§ DATASET:
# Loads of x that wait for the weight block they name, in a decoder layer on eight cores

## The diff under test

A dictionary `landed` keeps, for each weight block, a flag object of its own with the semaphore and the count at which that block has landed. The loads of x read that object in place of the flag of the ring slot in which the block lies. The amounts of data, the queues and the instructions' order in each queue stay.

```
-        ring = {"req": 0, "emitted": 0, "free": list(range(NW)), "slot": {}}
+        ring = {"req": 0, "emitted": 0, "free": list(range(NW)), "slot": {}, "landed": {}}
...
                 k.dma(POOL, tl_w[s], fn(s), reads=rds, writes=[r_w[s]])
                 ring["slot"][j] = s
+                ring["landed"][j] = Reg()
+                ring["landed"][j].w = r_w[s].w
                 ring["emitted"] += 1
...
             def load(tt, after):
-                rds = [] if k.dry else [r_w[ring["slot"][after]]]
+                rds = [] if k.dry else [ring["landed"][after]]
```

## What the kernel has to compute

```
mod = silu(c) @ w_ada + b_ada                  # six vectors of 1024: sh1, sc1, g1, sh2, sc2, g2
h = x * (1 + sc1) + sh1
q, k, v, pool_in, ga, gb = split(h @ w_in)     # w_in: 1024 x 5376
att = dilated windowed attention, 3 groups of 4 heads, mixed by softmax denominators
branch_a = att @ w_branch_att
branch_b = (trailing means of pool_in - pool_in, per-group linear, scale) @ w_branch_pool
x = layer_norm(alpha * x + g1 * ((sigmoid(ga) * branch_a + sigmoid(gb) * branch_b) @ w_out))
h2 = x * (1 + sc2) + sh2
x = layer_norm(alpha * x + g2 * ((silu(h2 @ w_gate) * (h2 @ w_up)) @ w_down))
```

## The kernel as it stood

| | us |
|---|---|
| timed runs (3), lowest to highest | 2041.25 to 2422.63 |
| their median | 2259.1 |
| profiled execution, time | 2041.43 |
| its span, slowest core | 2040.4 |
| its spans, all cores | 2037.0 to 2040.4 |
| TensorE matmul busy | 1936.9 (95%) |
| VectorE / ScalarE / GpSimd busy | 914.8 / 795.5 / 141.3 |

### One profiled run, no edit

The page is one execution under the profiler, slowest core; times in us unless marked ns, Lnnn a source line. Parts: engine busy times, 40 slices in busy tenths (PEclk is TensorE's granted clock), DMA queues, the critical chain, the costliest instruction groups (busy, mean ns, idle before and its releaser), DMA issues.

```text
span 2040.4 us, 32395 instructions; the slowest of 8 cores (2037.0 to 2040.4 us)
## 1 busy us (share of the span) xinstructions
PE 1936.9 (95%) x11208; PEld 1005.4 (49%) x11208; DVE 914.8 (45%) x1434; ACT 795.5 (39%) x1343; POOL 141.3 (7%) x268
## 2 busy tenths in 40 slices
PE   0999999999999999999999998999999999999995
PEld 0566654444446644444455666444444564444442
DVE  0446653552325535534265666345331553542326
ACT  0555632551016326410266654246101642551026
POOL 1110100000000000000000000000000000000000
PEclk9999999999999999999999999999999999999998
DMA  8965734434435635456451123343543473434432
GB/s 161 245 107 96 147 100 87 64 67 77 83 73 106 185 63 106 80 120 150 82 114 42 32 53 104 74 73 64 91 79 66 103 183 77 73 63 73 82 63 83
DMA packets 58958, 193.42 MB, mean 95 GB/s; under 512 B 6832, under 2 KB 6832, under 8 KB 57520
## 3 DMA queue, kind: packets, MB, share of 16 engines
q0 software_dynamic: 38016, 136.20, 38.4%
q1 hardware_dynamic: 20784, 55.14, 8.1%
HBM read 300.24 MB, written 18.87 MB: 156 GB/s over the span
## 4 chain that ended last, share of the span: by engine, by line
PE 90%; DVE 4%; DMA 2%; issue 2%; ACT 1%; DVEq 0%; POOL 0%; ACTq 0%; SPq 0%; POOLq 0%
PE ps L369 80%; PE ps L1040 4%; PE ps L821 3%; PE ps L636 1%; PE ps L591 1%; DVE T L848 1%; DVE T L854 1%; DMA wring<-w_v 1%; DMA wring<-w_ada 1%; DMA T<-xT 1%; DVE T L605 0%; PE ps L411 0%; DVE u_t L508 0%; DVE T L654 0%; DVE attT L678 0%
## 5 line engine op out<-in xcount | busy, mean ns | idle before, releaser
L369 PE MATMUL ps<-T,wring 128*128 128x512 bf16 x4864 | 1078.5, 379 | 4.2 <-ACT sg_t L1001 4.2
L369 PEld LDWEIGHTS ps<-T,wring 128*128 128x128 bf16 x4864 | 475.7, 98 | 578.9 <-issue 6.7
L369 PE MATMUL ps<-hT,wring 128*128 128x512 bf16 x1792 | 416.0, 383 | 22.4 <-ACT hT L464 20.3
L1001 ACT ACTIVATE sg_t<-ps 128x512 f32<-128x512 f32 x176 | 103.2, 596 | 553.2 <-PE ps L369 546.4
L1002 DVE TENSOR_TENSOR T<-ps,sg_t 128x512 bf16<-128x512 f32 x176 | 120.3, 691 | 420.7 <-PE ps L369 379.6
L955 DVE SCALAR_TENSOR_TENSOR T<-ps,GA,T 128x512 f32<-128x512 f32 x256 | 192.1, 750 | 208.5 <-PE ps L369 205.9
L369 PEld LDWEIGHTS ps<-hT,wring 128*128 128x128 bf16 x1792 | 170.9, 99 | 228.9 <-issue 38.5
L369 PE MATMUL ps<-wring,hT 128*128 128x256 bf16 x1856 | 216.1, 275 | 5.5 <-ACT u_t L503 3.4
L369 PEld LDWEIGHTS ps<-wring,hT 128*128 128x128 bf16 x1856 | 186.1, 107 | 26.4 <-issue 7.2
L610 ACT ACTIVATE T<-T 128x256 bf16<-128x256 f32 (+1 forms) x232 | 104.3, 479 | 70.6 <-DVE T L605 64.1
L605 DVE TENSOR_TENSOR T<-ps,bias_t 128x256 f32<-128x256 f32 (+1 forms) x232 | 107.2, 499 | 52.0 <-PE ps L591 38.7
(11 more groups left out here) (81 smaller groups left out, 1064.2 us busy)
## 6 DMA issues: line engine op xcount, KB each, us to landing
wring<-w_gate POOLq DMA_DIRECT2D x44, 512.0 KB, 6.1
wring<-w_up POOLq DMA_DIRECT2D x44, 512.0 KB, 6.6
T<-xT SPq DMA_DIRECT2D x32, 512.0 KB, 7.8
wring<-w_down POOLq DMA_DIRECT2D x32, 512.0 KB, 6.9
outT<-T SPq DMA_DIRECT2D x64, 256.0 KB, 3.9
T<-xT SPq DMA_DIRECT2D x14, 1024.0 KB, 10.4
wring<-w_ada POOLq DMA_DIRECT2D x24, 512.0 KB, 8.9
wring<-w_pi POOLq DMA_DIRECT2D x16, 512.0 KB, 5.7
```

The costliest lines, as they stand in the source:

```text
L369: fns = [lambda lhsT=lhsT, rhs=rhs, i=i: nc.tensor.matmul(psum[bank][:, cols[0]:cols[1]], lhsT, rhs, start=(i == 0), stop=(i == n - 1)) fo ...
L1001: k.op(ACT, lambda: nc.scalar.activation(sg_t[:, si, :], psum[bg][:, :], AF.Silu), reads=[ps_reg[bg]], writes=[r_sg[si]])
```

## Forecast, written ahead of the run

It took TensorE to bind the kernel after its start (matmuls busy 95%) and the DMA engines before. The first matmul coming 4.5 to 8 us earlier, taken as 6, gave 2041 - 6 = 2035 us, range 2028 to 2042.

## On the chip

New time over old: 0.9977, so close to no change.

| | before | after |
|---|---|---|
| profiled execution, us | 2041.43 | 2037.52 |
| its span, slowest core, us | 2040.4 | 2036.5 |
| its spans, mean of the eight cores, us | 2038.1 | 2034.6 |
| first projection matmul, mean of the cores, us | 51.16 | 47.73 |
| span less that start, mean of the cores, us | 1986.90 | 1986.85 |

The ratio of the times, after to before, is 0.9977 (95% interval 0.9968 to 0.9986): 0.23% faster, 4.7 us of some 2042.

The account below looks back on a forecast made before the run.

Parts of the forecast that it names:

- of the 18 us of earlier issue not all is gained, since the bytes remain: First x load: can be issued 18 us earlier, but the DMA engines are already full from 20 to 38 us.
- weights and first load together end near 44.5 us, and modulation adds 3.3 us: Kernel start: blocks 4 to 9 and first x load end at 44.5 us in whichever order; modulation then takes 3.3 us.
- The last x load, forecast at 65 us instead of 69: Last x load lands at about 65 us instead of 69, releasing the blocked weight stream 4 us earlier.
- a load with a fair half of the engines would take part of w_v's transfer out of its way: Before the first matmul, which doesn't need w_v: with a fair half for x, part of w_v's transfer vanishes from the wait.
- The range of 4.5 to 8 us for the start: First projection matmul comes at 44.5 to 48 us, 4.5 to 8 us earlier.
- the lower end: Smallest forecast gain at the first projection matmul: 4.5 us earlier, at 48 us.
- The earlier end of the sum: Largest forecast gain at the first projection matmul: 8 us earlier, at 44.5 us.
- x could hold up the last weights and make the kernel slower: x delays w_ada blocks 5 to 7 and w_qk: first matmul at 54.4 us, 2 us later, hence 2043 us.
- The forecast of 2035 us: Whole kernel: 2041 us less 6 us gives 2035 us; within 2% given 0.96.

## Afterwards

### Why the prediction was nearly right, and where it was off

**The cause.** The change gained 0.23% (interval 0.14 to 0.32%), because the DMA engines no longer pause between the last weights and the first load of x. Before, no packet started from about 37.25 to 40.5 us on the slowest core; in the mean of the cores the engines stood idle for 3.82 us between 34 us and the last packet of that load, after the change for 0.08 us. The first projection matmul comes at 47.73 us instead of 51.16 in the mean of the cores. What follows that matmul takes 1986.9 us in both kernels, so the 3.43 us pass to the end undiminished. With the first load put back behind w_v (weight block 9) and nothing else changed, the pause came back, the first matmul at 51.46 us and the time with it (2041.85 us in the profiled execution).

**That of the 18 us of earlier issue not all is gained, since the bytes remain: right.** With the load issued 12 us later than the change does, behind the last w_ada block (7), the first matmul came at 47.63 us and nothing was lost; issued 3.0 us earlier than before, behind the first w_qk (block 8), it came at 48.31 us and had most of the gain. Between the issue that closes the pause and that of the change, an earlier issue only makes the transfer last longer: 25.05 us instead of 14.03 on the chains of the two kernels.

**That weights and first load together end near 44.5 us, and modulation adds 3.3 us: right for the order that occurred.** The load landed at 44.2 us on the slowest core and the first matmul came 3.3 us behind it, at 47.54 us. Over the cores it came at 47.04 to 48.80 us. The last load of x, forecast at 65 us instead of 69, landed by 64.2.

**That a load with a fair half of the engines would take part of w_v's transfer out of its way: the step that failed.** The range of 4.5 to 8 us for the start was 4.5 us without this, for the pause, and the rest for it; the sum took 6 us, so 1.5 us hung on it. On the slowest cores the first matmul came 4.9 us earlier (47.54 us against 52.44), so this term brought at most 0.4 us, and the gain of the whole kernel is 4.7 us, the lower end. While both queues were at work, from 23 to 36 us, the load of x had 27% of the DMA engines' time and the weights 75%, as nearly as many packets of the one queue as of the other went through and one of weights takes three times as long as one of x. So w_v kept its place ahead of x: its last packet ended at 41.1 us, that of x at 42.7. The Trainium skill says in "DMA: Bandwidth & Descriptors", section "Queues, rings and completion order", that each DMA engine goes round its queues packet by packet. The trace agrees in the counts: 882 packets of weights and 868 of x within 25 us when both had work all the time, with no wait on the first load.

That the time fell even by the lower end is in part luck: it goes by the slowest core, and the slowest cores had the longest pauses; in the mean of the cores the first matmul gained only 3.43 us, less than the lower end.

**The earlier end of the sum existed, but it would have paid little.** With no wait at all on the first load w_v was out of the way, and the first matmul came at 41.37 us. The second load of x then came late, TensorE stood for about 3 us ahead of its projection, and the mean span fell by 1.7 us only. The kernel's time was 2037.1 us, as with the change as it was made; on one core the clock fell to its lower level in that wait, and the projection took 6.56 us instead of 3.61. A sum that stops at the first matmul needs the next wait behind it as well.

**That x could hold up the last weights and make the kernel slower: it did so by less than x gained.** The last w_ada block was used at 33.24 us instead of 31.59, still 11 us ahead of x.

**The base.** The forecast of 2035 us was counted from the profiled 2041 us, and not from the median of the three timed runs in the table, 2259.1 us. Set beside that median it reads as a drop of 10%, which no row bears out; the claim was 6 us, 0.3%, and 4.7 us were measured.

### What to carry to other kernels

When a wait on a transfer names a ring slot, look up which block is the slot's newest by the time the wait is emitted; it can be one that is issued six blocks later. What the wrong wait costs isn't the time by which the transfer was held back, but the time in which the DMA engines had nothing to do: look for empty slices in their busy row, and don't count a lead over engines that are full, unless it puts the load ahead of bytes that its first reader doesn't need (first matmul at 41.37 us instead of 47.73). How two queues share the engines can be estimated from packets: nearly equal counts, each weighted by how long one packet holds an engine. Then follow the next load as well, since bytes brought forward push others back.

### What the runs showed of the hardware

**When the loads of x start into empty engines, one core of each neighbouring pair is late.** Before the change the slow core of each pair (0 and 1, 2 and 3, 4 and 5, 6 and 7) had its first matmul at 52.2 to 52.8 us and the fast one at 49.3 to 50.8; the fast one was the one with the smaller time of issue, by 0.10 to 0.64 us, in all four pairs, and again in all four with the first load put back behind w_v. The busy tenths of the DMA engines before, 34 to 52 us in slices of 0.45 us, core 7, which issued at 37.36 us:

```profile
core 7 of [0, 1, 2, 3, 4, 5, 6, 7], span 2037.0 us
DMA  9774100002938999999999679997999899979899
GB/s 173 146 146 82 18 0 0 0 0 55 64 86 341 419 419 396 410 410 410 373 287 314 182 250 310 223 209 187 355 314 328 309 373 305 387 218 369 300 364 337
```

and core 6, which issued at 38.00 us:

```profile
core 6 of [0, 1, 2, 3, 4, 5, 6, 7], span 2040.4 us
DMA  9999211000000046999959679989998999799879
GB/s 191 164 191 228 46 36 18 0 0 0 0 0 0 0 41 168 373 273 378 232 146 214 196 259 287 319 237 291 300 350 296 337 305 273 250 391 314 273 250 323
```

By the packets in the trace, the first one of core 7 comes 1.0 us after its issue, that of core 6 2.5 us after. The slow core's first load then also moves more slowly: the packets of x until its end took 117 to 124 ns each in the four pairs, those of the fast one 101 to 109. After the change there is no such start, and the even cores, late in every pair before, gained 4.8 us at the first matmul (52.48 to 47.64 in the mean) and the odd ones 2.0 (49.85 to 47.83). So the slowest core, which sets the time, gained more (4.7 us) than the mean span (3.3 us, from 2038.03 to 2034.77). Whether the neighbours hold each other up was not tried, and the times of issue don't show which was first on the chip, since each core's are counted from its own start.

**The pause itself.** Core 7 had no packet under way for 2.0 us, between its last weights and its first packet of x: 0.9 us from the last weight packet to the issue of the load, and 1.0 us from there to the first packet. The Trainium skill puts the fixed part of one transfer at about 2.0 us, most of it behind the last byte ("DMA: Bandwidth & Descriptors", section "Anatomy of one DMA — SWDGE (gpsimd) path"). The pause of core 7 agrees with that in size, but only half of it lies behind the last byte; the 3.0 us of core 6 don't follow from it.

§ PROBLEM STATEMENT:
Taking the listing above as the source, transcribe only the lines starting at the line with "and core 6, which" and going through the line with "By the packets", unaltered and with both ends included.

§ EXERCISE RESULT:
and core 6, which issued at 38.00 us:

```profile
core 6 of [0, 1, 2, 3, 4, 5, 6, 7], span 2040.4 us
DMA  9999211000000046999959679989998999799879
GB/s 191 164 191 228 46 36 18 0 0 0 0 0 0 0 41 168 373 273 378 232 146 214 196 259 287 319 237 291 300 350 296 337 305 273 250 391 314 273 250 323
```

By the packets in the trace, the first one of core 7 comes 1.0 us after its issue, that of core 6 2.5 us after. The slow core's first load then also moves more slowly: the packets of x until its end took 117 to 124 ns each in the four pairs, those of the fast one 101 to 109. After the change there is no such start, and the even cores, late in every pair before, gained 4.8 us at the first matmul (52.48 to 47.64 in the mean) and the odd ones 2.0 (49.85 to 47.83). So the slowest core, which sets the time, gained more (4.7 us) than the mean span (3.3 us, from 2038.03 to 2034.77). Whether the neighbours hold each other up was not tried, and the times of issue don't show which was first on the chip, since each core's are counted from its own start.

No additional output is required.